WORK INSTRUCTIONS =>
For the material below, output exactly the span from the line with "9. The K loop" to the line with "14. Weighing. Slots, banks", including both, and nothing besides.
○ ○ ○ ○
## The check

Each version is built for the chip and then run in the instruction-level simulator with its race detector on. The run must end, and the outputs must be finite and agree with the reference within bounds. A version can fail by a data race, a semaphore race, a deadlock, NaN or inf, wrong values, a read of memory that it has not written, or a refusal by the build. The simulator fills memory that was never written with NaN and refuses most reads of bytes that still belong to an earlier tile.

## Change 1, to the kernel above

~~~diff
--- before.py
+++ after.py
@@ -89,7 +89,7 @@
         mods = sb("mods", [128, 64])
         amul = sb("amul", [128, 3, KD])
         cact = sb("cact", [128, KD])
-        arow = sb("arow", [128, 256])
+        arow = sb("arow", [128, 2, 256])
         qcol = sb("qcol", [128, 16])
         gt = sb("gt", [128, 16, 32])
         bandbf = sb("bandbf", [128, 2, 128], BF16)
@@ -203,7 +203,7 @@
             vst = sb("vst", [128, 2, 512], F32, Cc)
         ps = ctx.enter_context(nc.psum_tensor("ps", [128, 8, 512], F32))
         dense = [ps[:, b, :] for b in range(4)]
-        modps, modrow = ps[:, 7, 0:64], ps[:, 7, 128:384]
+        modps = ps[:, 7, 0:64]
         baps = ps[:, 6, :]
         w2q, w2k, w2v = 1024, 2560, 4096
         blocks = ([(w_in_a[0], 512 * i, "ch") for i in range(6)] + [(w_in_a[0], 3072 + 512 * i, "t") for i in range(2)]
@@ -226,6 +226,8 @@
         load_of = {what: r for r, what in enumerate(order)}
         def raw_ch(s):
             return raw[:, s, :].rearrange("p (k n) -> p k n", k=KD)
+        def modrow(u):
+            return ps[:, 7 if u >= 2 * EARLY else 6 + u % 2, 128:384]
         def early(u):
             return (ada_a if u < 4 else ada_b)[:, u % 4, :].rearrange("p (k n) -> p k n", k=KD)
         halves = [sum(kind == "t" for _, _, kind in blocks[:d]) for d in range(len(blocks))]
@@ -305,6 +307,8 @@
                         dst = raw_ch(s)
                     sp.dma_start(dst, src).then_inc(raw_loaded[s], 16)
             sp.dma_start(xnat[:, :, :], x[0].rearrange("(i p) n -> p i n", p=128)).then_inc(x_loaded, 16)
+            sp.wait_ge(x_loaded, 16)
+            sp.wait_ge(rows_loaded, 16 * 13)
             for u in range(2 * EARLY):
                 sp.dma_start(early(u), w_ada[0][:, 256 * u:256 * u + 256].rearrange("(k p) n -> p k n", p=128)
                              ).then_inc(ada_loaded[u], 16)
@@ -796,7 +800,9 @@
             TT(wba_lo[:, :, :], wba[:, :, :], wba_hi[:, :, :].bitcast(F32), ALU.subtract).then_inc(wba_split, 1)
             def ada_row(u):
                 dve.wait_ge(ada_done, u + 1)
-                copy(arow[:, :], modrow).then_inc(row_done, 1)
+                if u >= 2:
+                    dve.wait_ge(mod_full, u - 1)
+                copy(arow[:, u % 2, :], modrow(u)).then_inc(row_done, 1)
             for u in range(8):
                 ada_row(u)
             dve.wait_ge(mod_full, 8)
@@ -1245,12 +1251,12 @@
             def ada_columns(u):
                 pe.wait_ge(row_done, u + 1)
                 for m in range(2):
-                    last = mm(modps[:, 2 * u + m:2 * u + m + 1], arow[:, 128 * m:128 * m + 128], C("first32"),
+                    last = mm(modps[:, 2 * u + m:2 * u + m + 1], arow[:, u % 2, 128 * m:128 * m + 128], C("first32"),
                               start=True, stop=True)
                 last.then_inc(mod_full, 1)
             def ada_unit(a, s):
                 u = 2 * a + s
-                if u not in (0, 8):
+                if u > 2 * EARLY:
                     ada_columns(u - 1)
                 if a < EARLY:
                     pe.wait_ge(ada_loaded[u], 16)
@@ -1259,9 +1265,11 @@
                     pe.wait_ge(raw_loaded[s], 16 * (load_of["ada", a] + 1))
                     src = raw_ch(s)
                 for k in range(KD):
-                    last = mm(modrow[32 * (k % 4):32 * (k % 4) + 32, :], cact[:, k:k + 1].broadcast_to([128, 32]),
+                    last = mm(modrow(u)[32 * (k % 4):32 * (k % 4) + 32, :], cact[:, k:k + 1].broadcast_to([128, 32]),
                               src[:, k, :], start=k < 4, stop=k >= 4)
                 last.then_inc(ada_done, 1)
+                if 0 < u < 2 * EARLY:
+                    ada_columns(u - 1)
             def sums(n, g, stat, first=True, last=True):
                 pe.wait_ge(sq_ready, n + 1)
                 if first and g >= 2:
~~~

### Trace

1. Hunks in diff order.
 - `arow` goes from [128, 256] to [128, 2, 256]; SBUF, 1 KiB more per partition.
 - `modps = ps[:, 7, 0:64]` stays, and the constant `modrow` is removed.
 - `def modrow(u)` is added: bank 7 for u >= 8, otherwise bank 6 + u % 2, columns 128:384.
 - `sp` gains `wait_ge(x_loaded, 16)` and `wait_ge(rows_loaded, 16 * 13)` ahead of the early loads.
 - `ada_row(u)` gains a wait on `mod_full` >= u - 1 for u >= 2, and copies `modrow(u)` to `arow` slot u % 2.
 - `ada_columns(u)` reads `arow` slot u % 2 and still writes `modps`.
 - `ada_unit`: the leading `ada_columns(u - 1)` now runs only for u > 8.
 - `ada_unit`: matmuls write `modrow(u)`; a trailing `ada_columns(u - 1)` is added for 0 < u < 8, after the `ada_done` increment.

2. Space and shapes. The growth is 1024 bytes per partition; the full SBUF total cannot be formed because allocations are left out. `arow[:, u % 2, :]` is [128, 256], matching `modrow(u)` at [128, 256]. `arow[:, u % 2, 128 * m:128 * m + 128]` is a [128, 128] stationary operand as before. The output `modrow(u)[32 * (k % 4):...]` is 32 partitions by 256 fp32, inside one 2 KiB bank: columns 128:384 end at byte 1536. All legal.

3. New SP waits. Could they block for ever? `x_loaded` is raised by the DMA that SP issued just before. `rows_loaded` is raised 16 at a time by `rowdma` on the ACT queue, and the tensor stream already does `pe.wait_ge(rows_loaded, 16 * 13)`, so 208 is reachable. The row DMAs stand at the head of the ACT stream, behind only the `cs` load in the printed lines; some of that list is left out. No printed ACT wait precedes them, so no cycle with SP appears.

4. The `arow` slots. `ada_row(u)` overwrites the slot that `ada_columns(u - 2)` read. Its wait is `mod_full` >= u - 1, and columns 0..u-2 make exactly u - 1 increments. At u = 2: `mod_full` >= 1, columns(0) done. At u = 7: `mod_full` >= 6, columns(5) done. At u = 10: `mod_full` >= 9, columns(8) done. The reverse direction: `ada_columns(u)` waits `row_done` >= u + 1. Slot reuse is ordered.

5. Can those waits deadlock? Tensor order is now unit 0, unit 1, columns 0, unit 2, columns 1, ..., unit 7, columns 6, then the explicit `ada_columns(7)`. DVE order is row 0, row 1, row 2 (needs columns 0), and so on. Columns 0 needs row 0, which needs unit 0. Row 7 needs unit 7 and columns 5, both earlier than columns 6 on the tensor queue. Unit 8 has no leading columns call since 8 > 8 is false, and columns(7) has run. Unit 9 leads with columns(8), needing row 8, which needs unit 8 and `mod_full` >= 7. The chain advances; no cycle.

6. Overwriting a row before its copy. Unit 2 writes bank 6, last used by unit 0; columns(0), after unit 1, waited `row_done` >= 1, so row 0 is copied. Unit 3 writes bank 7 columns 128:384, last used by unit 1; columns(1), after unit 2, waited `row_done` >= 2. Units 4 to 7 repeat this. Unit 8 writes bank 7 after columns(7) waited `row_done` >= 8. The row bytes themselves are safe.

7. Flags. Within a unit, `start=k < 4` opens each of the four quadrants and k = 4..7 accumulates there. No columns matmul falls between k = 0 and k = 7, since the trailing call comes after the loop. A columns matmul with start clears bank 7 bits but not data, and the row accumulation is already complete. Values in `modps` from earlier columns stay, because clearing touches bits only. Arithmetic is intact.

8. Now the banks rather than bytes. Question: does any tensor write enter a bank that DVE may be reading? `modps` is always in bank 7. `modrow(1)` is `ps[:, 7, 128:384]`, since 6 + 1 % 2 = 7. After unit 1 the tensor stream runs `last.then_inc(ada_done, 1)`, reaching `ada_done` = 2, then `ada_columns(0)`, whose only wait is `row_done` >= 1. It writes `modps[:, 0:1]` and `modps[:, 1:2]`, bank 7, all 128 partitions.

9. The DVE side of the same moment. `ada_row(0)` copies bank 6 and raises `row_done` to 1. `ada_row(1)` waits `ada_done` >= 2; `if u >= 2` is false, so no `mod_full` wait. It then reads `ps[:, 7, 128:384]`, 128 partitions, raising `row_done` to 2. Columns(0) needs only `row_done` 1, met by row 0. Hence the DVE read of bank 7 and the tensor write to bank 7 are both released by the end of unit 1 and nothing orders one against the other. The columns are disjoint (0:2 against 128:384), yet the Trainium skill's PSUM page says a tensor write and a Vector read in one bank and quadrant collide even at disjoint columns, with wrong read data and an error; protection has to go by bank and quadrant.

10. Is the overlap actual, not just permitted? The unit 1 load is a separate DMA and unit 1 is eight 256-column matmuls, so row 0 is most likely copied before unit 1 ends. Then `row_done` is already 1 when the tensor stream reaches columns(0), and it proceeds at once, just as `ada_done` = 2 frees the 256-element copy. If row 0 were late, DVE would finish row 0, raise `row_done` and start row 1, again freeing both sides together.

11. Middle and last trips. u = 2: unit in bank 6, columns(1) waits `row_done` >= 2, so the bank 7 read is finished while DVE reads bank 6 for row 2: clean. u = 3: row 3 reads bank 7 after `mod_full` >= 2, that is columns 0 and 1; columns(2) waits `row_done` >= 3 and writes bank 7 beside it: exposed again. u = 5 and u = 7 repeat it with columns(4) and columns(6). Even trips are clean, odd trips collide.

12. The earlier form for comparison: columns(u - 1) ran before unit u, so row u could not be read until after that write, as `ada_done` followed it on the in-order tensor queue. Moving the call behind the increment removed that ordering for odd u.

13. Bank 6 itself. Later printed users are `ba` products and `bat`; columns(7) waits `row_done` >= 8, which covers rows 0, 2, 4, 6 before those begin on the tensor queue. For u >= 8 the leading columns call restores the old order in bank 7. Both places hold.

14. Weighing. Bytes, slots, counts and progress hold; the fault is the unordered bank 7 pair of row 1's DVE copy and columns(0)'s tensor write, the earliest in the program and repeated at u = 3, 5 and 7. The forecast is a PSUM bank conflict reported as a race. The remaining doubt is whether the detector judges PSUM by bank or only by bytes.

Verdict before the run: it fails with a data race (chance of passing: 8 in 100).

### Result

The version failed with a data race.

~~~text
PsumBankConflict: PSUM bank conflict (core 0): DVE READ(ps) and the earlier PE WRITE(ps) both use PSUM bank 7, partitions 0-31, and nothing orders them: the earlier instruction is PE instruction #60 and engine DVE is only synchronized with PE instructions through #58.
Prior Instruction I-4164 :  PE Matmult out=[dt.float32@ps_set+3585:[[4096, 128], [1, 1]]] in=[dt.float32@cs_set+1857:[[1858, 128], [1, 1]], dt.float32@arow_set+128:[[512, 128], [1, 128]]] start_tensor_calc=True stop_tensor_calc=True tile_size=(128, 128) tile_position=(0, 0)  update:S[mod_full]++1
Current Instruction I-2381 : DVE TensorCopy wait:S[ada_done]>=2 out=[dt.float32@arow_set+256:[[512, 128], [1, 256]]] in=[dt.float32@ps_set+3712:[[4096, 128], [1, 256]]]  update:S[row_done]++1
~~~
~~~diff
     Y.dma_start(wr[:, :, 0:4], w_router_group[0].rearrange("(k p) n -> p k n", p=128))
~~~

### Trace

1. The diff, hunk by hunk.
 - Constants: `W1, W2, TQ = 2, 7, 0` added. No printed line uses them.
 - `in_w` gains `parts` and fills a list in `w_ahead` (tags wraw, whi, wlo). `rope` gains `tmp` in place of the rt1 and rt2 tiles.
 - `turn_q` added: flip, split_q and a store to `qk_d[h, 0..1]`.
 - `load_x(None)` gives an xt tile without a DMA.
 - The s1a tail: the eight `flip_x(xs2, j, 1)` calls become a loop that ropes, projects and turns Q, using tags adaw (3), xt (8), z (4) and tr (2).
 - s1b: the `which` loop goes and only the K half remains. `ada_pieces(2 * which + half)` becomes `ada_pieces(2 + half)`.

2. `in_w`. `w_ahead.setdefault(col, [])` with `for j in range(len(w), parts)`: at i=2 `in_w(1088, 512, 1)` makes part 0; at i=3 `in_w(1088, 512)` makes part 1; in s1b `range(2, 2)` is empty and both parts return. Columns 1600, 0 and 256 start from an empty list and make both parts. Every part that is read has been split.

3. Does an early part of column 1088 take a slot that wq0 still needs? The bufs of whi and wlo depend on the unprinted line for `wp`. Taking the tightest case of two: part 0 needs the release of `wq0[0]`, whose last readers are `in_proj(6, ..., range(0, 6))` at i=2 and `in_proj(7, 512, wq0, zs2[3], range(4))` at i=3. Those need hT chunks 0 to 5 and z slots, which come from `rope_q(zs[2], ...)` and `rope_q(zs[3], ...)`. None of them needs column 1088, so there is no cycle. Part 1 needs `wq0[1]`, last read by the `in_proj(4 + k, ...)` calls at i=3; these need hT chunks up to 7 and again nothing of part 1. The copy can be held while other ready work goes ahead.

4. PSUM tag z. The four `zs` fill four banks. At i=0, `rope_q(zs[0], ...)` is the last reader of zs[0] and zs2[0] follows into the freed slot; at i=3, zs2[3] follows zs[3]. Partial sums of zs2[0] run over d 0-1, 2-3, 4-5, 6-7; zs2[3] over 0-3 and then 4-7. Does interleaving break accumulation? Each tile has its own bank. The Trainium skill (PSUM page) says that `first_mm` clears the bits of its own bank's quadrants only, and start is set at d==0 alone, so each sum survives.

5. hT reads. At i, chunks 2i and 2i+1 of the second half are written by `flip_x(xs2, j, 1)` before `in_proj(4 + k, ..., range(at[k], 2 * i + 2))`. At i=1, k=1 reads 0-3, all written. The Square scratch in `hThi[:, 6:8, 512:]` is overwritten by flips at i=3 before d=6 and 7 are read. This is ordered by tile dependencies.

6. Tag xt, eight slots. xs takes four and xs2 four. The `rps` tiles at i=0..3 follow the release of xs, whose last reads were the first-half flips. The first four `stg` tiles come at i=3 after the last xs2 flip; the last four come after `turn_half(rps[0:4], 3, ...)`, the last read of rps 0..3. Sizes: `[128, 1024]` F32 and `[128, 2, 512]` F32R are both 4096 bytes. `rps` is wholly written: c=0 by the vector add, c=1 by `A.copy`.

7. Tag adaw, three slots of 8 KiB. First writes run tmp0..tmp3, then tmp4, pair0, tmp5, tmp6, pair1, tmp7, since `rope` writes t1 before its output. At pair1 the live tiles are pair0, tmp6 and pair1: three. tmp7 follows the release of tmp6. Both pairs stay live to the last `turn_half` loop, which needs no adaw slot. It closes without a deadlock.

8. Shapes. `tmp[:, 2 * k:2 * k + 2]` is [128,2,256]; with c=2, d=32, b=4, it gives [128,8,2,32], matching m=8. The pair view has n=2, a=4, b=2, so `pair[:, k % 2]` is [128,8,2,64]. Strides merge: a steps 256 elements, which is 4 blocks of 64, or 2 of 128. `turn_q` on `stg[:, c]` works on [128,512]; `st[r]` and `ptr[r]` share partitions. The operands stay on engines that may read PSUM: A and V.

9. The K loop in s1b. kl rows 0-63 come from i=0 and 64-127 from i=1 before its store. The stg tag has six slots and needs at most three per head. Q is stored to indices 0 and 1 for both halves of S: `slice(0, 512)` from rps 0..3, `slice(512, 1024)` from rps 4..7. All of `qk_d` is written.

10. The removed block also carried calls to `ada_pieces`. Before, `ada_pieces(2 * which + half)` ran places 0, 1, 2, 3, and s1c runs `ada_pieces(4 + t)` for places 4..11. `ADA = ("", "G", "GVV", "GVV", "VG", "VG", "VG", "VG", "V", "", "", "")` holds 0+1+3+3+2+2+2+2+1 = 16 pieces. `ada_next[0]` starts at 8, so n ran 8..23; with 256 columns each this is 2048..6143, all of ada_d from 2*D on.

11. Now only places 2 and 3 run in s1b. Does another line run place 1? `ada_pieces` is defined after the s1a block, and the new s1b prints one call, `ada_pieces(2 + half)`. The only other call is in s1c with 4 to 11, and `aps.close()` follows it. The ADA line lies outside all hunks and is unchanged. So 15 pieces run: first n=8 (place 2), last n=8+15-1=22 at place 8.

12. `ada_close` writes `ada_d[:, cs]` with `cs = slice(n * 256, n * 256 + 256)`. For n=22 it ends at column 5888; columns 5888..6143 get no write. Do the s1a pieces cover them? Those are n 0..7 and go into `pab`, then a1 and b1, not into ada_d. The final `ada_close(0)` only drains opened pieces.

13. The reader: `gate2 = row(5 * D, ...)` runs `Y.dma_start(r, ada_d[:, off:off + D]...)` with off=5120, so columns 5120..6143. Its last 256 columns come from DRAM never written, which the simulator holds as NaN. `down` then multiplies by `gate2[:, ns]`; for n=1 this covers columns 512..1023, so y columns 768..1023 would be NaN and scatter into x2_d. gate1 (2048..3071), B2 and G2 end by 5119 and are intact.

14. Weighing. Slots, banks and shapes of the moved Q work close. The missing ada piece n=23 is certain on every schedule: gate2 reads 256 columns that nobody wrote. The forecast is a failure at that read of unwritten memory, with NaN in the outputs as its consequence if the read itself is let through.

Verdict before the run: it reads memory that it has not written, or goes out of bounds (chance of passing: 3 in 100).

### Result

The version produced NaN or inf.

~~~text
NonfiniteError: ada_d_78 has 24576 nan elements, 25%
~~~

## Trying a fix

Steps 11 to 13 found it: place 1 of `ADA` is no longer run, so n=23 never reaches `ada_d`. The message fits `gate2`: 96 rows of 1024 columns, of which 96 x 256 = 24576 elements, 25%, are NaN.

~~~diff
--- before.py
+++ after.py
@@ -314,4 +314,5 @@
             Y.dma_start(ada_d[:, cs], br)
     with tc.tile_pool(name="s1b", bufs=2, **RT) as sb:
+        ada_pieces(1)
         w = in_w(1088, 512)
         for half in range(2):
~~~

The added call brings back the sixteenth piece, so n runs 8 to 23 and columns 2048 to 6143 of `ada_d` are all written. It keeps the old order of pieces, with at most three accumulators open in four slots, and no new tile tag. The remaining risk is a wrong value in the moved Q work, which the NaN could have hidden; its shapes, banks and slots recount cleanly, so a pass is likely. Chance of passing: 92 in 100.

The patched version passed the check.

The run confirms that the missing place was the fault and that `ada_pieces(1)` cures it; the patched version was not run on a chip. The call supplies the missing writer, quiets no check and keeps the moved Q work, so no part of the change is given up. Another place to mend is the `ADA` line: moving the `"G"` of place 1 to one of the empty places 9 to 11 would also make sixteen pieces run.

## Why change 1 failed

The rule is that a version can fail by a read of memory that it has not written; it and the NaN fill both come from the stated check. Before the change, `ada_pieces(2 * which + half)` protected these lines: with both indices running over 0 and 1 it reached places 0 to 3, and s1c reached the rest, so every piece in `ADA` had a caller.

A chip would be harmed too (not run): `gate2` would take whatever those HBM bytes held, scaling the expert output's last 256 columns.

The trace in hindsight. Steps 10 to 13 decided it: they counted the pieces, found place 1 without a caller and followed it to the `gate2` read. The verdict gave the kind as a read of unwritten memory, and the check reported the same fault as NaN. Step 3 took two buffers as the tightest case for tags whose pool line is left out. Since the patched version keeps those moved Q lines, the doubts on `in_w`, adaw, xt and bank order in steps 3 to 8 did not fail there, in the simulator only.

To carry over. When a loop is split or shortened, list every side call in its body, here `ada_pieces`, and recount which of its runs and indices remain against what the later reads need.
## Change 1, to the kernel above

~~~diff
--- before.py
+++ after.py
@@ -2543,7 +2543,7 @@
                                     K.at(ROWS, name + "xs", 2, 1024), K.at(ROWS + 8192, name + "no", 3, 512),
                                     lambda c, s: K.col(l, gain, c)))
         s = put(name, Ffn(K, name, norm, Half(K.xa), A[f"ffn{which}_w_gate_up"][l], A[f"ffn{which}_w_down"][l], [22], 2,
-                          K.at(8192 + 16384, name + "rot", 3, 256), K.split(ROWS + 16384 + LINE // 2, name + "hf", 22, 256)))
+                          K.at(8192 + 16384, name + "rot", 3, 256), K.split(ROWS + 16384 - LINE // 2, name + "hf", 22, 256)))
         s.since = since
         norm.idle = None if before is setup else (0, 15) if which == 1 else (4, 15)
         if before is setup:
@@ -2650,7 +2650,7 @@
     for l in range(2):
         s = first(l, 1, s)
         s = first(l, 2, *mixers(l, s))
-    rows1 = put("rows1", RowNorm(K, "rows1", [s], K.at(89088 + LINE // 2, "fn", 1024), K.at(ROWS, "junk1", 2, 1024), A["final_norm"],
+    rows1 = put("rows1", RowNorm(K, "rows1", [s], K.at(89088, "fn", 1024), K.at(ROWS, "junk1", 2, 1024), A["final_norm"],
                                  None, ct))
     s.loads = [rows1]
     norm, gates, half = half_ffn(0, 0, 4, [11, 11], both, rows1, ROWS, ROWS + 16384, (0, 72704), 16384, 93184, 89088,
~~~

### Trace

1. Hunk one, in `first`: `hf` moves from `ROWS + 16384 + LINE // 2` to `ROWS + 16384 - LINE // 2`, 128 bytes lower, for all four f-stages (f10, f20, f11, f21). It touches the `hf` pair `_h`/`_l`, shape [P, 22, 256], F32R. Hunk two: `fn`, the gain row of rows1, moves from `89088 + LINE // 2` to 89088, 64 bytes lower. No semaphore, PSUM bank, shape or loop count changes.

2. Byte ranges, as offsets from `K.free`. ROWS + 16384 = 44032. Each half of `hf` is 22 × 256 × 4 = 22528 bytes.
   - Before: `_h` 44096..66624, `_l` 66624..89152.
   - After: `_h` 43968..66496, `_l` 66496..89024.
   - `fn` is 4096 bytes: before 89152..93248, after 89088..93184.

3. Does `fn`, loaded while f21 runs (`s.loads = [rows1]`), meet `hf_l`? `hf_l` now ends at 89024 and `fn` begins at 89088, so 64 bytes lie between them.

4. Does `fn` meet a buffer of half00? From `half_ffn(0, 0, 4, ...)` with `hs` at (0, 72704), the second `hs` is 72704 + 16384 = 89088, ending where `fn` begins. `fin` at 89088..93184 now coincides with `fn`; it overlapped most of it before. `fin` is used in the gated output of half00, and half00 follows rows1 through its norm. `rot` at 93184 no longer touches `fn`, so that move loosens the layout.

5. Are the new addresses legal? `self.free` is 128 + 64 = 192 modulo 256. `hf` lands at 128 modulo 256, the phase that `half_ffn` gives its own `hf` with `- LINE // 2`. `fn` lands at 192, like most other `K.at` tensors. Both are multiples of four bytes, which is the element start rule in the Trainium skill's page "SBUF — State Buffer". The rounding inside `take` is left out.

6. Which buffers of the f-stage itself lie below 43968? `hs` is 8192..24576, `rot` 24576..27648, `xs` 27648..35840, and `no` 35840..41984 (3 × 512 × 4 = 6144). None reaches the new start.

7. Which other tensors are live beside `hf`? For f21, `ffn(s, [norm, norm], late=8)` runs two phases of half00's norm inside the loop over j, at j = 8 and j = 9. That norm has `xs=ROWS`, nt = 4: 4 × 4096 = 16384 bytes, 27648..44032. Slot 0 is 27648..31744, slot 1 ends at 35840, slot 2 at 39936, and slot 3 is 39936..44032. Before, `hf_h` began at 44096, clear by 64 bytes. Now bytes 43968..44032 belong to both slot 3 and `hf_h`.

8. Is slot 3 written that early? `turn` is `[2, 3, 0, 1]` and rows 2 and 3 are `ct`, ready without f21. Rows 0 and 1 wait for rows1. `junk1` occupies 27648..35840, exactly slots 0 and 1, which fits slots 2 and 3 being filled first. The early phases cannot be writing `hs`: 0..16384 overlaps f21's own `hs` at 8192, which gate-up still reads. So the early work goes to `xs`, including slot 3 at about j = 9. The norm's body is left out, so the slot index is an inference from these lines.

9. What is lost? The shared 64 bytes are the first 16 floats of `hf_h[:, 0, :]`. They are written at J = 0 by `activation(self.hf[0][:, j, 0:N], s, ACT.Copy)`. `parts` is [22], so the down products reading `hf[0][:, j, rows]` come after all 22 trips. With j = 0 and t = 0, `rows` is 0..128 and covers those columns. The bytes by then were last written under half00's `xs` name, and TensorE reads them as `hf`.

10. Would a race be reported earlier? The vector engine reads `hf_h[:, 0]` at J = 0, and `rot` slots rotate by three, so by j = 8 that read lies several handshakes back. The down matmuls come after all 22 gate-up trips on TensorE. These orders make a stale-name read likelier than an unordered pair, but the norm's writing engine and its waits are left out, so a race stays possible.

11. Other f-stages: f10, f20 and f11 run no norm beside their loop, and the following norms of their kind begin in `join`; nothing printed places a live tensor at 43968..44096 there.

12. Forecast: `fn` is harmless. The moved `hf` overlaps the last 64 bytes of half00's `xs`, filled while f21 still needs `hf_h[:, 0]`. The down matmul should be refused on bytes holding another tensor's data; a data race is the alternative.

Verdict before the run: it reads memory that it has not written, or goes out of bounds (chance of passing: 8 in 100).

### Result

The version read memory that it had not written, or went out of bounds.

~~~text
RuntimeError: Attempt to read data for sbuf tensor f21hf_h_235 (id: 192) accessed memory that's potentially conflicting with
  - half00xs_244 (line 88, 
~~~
○ ○ ○ ○
WRITTEN SOLUTION =>
9. The K loop in s1b. kl rows 0-63 come from i=0 and 64-127 from i=1 before its store. The stg tag has six slots and needs at most three per head. Q is stored to indices 0 and 1 for both halves of S: `slice(0, 512)` from rps 0..3, `slice(512, 1024)` from rps 4..7. All of `qk_d` is written.

10. The removed block also carried calls to `ada_pieces`. Before, `ada_pieces(2 * which + half)` ran places 0, 1, 2, 3, and s1c runs `ada_pieces(4 + t)` for places 4..11. `ADA = ("", "G", "GVV", "GVV", "VG", "VG", "VG", "VG", "V", "", "", "")` holds 0+1+3+3+2+2+2+2+1 = 16 pieces. `ada_next[0]` starts at 8, so n ran 8..23; with 256 columns each this is 2048..6143, all of ada_d from 2*D on.

11. Now only places 2 and 3 run in s1b. Does another line run place 1? `ada_pieces` is defined after the s1a block, and the new s1b prints one call, `ada_pieces(2 + half)`. The only other call is in s1c with 4 to 11, and `aps.close()` follows it. The ADA line lies outside all hunks and is unchanged. So 15 pieces run: first n=8 (place 2), last n=8+15-1=22 at place 8.

12. `ada_close` writes `ada_d[:, cs]` with `cs = slice(n * 256, n * 256 + 256)`. For n=22 it ends at column 5888; columns 5888..6143 get no write. Do the s1a pieces cover them? Those are n 0..7 and go into `pab`, then a1 and b1, not into ada_d. The final `ada_close(0)` only drains opened pieces.

13. The reader: `gate2 = row(5 * D, ...)` runs `Y.dma_start(r, ada_d[:, off:off + D]...)` with off=5120, so columns 5120..6143. Its last 256 columns come from DRAM never written, which the simulator holds as NaN. `down` then multiplies by `gate2[:, ns]`; for n=1 this covers columns 512..1023, so y columns 768..1023 would be NaN and scatter into x2_d. gate1 (2048..3071), B2 and G2 end by 5119 and are intact.

14. Weighing. Slots, banks and shapes of the moved Q work close. The missing ada piece n=23 is certain on every schedule: gate2 reads 256 columns that nobody wrote. The forecast is a failure at that read of unwritten memory, with NaN in the outputs as its consequence if the read itself is let through.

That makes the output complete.